#### The task:
Return every line of the data that contains the string "left".

Dataset excerpts
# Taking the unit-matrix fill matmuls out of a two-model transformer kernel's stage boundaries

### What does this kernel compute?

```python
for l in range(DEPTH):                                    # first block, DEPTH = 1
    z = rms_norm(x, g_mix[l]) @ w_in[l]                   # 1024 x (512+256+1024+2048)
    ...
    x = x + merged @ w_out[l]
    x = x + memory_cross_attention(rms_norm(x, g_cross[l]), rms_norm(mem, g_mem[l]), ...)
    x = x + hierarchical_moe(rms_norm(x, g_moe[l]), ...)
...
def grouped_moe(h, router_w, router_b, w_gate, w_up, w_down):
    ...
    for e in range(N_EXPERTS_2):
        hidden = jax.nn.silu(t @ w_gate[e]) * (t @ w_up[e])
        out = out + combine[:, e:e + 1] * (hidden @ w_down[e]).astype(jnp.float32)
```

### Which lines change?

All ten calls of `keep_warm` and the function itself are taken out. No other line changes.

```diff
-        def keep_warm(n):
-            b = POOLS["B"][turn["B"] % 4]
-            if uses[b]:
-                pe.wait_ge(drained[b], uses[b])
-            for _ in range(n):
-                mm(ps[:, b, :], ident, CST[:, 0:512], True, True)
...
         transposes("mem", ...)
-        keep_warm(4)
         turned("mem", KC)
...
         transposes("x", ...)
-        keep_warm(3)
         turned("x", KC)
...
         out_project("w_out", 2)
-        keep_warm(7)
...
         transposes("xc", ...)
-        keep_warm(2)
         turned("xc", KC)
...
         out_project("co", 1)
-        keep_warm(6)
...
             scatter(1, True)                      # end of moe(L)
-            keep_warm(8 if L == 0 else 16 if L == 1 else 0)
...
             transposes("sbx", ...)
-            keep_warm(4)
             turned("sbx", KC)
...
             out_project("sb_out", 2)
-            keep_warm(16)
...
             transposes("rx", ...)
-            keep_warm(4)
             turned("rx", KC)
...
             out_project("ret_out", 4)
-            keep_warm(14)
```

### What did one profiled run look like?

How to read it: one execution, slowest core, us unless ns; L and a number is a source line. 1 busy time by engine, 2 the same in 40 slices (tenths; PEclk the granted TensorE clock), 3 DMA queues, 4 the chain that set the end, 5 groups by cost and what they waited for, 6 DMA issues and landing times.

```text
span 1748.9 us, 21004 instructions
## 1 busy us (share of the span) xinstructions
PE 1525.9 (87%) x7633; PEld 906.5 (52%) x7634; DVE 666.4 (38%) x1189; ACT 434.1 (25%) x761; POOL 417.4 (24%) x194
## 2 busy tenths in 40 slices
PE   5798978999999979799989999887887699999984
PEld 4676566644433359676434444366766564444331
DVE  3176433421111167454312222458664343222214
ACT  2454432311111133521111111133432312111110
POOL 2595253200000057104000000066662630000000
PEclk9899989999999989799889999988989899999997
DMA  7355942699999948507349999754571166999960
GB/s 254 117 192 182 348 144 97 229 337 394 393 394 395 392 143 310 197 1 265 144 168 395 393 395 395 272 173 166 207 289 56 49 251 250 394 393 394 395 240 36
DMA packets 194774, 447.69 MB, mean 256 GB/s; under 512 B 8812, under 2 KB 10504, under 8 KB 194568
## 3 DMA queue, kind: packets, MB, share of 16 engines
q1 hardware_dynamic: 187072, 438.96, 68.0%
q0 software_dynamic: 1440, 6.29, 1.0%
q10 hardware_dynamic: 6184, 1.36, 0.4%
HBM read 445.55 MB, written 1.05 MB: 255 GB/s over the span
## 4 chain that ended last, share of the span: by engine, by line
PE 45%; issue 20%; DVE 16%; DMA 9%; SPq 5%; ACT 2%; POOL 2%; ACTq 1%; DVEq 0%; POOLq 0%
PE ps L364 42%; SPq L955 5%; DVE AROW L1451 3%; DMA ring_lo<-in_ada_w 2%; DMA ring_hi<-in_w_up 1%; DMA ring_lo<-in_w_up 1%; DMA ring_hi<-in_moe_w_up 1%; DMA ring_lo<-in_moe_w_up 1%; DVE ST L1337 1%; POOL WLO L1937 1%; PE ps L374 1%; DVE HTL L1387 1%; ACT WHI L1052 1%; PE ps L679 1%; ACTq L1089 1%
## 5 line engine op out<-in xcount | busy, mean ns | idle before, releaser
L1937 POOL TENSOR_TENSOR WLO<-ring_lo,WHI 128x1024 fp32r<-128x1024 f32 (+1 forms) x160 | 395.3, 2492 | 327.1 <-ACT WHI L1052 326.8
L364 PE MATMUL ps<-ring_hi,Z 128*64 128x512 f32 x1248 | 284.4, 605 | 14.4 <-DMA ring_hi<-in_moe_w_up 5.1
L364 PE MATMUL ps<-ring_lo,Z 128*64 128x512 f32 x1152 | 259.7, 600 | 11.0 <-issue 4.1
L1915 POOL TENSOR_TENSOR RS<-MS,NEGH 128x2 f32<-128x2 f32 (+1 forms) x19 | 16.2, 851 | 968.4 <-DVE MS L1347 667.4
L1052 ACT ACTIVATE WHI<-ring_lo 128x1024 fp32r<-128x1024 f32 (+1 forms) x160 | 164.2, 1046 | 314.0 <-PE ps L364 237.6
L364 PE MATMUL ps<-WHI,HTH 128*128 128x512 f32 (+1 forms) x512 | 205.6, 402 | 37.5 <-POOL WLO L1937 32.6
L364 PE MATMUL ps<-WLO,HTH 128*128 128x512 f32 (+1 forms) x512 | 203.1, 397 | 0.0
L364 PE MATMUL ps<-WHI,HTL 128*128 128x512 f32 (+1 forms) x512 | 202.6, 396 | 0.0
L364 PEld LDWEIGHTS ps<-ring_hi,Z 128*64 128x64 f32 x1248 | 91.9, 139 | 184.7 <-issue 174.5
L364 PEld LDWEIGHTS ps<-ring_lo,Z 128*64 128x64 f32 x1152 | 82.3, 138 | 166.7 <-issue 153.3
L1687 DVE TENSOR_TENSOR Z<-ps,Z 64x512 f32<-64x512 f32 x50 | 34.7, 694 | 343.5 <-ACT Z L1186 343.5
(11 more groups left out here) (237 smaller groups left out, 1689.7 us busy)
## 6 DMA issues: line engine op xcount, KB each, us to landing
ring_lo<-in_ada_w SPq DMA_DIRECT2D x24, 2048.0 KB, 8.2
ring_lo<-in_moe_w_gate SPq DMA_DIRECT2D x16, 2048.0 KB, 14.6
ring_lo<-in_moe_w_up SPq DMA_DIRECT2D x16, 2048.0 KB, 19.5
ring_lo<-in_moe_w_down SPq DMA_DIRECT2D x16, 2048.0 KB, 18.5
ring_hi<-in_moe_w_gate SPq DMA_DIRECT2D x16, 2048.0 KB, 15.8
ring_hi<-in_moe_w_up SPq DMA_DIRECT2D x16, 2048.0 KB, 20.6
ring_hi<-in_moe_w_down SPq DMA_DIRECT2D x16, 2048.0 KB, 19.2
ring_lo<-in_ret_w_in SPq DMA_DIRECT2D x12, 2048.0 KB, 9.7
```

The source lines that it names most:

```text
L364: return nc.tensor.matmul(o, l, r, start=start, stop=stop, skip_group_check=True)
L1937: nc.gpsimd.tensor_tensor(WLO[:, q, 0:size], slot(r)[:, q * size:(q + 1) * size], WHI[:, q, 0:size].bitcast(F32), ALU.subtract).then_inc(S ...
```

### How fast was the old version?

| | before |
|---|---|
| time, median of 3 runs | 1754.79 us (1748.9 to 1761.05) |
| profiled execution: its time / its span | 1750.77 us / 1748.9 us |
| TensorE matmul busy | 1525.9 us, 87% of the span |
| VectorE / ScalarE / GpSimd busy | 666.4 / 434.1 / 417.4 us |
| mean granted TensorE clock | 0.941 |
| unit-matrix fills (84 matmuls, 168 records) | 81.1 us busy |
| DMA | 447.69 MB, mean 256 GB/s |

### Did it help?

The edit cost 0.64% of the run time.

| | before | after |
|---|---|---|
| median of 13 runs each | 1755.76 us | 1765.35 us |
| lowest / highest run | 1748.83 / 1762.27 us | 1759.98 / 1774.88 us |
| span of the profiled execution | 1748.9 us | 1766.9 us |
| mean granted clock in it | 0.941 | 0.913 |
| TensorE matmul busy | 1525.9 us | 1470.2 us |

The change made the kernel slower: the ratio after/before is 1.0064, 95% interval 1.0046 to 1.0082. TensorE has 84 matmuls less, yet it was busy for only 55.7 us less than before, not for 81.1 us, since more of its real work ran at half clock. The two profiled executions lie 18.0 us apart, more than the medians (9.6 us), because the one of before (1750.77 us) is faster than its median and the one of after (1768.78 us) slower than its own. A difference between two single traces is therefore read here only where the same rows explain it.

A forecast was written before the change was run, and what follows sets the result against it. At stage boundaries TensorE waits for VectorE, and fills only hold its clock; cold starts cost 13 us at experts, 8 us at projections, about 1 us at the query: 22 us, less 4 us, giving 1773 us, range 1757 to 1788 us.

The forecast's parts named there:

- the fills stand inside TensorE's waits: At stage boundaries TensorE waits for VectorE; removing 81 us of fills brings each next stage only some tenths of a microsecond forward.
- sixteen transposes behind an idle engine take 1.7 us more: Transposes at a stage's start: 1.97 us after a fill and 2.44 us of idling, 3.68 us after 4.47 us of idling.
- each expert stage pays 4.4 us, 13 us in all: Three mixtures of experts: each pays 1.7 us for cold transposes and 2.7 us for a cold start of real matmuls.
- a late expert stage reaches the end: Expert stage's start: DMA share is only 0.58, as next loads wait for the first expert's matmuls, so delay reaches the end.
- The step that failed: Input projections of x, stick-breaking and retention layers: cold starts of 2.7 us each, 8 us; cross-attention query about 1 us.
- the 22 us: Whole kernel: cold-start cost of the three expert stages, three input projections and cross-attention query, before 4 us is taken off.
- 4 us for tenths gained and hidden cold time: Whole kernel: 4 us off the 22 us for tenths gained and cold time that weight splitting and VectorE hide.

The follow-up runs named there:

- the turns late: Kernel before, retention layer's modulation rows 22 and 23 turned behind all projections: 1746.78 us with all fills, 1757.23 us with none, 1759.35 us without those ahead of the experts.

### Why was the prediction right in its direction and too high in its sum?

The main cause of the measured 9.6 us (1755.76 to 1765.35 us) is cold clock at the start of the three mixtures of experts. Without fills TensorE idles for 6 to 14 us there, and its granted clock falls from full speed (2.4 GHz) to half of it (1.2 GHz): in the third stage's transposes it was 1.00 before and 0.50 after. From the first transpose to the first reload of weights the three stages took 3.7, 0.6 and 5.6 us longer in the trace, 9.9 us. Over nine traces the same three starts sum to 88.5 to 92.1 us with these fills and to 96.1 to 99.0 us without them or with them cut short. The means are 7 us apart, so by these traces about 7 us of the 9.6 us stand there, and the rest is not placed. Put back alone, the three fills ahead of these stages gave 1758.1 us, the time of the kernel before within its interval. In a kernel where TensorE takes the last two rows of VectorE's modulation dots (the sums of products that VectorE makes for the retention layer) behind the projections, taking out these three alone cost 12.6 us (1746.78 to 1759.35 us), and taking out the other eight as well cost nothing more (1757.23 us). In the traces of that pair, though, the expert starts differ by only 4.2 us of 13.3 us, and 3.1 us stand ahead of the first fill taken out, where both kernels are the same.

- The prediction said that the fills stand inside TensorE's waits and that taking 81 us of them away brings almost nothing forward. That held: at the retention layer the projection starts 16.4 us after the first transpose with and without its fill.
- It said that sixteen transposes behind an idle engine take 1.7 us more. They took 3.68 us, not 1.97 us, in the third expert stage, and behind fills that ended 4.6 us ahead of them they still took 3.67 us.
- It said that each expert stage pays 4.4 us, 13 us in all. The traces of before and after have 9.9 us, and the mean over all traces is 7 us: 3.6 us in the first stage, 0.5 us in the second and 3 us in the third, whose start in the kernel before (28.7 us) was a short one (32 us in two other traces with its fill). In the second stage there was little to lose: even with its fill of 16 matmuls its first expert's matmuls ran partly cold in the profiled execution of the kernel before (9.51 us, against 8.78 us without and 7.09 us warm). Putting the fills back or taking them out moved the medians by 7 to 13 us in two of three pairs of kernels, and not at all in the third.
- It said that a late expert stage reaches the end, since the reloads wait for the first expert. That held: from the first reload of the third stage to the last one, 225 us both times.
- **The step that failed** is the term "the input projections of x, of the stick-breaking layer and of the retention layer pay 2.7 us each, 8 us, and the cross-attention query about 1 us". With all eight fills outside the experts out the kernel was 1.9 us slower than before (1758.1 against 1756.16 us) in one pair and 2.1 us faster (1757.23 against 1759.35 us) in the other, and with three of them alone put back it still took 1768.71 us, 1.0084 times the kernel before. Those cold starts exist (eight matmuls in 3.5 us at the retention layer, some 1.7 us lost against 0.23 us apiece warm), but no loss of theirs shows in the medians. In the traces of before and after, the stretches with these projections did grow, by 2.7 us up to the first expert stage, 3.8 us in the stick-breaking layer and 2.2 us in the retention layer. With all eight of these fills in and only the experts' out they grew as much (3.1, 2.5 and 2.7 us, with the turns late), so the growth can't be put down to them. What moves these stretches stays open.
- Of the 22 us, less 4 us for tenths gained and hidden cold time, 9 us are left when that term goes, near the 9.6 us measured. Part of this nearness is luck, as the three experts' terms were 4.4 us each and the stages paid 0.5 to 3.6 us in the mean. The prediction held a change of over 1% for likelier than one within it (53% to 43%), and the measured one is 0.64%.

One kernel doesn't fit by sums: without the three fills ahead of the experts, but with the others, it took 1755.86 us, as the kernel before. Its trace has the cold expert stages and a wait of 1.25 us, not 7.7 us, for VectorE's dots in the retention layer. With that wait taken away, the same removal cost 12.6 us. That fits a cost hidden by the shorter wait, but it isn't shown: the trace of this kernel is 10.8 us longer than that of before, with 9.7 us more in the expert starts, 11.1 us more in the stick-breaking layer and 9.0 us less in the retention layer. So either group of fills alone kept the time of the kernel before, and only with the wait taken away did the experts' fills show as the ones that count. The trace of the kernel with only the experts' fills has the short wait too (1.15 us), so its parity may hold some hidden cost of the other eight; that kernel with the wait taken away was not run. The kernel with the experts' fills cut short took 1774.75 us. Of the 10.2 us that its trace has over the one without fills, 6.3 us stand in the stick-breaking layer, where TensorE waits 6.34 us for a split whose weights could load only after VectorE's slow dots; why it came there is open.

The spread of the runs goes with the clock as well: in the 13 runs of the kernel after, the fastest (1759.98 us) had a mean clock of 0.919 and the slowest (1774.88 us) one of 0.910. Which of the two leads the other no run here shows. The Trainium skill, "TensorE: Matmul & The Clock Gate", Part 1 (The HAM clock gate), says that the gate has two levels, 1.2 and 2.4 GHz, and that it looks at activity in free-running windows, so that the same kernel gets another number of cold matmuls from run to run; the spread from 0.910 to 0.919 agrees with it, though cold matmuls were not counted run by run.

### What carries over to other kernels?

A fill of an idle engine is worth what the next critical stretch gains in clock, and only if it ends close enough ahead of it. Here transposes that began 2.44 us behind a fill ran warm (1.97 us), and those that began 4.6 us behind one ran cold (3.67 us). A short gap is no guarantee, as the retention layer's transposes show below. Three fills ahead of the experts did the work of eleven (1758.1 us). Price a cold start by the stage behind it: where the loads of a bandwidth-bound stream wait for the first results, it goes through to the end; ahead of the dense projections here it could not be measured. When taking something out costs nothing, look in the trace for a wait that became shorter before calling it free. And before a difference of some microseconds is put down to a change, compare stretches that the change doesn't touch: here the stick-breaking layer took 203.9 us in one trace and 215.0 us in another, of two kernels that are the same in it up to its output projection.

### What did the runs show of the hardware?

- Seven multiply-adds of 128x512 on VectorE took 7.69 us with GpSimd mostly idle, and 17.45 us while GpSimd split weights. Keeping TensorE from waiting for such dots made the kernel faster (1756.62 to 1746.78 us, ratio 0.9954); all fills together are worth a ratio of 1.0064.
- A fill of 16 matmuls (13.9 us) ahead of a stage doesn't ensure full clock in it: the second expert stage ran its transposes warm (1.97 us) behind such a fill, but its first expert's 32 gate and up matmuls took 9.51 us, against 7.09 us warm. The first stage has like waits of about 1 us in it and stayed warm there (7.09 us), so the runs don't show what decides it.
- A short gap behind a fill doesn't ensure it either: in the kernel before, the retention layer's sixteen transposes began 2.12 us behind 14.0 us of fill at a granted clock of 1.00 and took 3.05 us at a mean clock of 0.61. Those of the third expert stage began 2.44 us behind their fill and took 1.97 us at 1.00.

#### Solved exercise:
(11 more groups left out here) (237 smaller groups left out, 1689.7 us busy)
- Of the 22 us, less 4 us for tenths gained and hidden cold time, 9 us are left when that term goes, near the 9.6 us measured. Part of this nearness is luck, as the three experts' terms were 4.4 us each and the stages paid 0.5 to 3.6 us in the mean. The prediction held a change of over 1% for likelier than one within it (53% to 43%), and the measured one is 0.64%.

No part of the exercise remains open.